## WORK ORDER
The answer should consist solely of the lines from the first one below through the line containing "- Semaphores become", copied exactly.
#####
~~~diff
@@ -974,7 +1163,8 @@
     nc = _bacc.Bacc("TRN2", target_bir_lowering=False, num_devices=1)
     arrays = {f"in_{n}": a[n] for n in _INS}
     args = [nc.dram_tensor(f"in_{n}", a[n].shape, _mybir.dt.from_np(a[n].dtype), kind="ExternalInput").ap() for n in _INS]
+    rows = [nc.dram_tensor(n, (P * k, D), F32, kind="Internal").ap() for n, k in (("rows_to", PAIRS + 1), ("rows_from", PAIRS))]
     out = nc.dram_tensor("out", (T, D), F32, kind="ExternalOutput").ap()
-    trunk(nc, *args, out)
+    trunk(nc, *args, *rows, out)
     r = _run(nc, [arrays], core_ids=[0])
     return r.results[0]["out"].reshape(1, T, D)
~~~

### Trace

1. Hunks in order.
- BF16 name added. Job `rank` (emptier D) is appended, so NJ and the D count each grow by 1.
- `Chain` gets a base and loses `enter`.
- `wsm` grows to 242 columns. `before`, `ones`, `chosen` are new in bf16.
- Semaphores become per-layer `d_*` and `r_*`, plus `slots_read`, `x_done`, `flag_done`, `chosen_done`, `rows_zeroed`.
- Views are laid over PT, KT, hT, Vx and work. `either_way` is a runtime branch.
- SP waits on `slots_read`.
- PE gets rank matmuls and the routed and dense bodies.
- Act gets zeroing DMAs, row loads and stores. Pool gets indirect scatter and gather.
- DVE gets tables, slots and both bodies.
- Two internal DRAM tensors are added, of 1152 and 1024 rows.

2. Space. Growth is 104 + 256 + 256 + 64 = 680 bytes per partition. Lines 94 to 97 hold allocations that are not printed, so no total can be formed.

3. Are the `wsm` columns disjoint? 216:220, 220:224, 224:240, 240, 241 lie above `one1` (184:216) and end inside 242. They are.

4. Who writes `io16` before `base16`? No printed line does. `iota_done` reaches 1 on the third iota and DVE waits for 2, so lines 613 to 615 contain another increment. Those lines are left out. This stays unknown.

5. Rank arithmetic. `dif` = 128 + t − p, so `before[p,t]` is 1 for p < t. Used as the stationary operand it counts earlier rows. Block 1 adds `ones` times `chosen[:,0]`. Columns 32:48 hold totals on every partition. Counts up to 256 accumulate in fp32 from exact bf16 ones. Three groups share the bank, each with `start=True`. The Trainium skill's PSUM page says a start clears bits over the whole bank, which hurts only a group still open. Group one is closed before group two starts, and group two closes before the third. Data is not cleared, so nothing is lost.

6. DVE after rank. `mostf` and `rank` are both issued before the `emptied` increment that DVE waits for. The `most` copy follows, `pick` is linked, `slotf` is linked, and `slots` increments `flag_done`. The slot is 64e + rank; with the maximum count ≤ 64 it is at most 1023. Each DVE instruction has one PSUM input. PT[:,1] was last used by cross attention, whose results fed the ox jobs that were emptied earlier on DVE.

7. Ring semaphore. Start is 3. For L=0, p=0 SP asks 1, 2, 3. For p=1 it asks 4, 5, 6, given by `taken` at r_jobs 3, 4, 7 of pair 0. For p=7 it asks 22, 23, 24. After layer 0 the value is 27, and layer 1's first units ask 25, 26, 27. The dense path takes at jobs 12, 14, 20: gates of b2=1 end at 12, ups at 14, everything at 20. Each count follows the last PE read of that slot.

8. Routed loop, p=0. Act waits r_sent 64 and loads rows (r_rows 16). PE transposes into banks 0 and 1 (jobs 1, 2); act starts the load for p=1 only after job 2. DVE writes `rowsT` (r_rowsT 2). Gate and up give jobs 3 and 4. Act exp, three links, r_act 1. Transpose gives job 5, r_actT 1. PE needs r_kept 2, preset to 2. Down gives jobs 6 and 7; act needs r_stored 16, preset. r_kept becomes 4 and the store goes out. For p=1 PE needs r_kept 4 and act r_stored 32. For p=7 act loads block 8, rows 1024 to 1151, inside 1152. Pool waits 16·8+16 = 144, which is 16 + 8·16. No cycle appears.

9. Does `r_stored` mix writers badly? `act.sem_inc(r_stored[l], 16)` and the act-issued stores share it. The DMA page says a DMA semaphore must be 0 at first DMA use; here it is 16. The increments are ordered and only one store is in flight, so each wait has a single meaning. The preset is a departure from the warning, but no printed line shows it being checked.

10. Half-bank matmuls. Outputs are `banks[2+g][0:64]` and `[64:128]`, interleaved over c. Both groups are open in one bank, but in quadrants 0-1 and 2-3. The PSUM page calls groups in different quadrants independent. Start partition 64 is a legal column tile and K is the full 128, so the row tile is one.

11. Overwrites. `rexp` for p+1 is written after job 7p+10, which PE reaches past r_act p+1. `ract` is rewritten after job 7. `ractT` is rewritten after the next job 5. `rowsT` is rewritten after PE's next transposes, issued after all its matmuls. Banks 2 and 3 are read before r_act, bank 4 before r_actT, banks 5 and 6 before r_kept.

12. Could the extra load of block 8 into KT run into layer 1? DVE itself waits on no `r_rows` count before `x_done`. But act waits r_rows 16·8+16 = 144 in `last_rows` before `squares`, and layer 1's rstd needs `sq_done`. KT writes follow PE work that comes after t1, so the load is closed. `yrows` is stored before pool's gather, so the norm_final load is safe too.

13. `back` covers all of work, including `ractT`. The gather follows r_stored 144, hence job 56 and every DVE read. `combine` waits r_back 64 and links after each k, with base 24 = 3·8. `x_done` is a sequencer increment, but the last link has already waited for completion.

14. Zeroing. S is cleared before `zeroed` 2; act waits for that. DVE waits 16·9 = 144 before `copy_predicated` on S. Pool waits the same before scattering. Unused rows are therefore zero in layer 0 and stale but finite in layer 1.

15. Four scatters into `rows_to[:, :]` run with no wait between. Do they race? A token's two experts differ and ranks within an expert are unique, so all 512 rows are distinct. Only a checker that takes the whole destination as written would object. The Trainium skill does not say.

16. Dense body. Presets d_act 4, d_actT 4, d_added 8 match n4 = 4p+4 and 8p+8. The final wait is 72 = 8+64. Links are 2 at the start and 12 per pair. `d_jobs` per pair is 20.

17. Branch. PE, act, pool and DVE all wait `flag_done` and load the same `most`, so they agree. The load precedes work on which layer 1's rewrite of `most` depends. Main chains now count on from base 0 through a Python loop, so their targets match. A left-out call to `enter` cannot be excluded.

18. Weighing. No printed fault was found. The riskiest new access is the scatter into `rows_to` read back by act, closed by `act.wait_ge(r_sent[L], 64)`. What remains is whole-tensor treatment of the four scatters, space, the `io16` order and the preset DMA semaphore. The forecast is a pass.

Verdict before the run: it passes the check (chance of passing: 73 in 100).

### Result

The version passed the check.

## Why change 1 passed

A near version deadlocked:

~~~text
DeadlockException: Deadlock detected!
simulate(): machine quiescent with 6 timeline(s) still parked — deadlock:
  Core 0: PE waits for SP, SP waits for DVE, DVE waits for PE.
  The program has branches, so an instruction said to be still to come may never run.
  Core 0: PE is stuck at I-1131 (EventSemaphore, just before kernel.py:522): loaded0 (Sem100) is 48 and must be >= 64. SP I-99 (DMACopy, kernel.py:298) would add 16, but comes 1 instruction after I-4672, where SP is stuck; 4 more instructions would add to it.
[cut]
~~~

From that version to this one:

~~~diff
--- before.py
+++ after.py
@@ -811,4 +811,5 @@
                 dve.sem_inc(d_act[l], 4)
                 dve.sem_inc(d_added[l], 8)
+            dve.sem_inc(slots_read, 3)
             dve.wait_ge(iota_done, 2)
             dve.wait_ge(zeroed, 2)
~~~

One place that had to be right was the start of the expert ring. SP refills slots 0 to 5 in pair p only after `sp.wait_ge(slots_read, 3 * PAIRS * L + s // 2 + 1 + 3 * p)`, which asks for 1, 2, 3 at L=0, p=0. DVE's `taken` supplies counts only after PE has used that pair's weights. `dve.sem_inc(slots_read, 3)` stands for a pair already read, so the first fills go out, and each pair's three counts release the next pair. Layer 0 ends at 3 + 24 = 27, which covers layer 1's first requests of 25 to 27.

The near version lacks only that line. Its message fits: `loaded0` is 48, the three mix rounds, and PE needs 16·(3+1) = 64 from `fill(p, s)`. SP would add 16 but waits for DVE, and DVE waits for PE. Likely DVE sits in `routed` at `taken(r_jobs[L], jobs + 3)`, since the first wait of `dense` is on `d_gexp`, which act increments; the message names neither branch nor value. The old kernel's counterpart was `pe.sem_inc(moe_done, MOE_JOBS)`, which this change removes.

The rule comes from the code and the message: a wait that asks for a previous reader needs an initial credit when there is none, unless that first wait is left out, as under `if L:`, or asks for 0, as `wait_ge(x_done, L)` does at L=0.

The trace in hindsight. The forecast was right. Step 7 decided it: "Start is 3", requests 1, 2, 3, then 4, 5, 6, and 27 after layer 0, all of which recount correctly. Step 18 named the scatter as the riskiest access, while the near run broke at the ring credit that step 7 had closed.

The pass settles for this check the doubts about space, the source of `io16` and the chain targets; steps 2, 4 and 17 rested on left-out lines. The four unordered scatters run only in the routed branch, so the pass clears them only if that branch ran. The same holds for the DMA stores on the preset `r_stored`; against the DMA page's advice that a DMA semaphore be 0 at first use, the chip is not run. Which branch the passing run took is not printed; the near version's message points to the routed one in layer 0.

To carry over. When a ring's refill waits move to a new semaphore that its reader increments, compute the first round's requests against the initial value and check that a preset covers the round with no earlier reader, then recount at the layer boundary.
#####
## ANSWER FOR THIS EXERCISE
~~~diff
@@ -974,7 +1163,8 @@
     nc = _bacc.Bacc("TRN2", target_bir_lowering=False, num_devices=1)
     arrays = {f"in_{n}": a[n] for n in _INS}
     args = [nc.dram_tensor(f"in_{n}", a[n].shape, _mybir.dt.from_np(a[n].dtype), kind="ExternalInput").ap() for n in _INS]
+    rows = [nc.dram_tensor(n, (P * k, D), F32, kind="Internal").ap() for n, k in (("rows_to", PAIRS + 1), ("rows_from", PAIRS))]
     out = nc.dram_tensor("out", (T, D), F32, kind="ExternalOutput").ap()
-    trunk(nc, *args, out)
+    trunk(nc, *args, *rows, out)
     r = _run(nc, [arrays], core_ids=[0])
     return r.results[0]["out"].reshape(1, T, D)
~~~

### Trace

1. Hunks in order.
- BF16 name added. Job `rank` (emptier D) is appended, so NJ and the D count each grow by 1.
- `Chain` gets a base and loses `enter`.
- `wsm` grows to 242 columns. `before`, `ones`, `chosen` are new in bf16.
- Semaphores become per-layer `d_*` and `r_*`, plus `slots_read`, `x_done`, `flag_done`, `chosen_done`, `rows_zeroed`.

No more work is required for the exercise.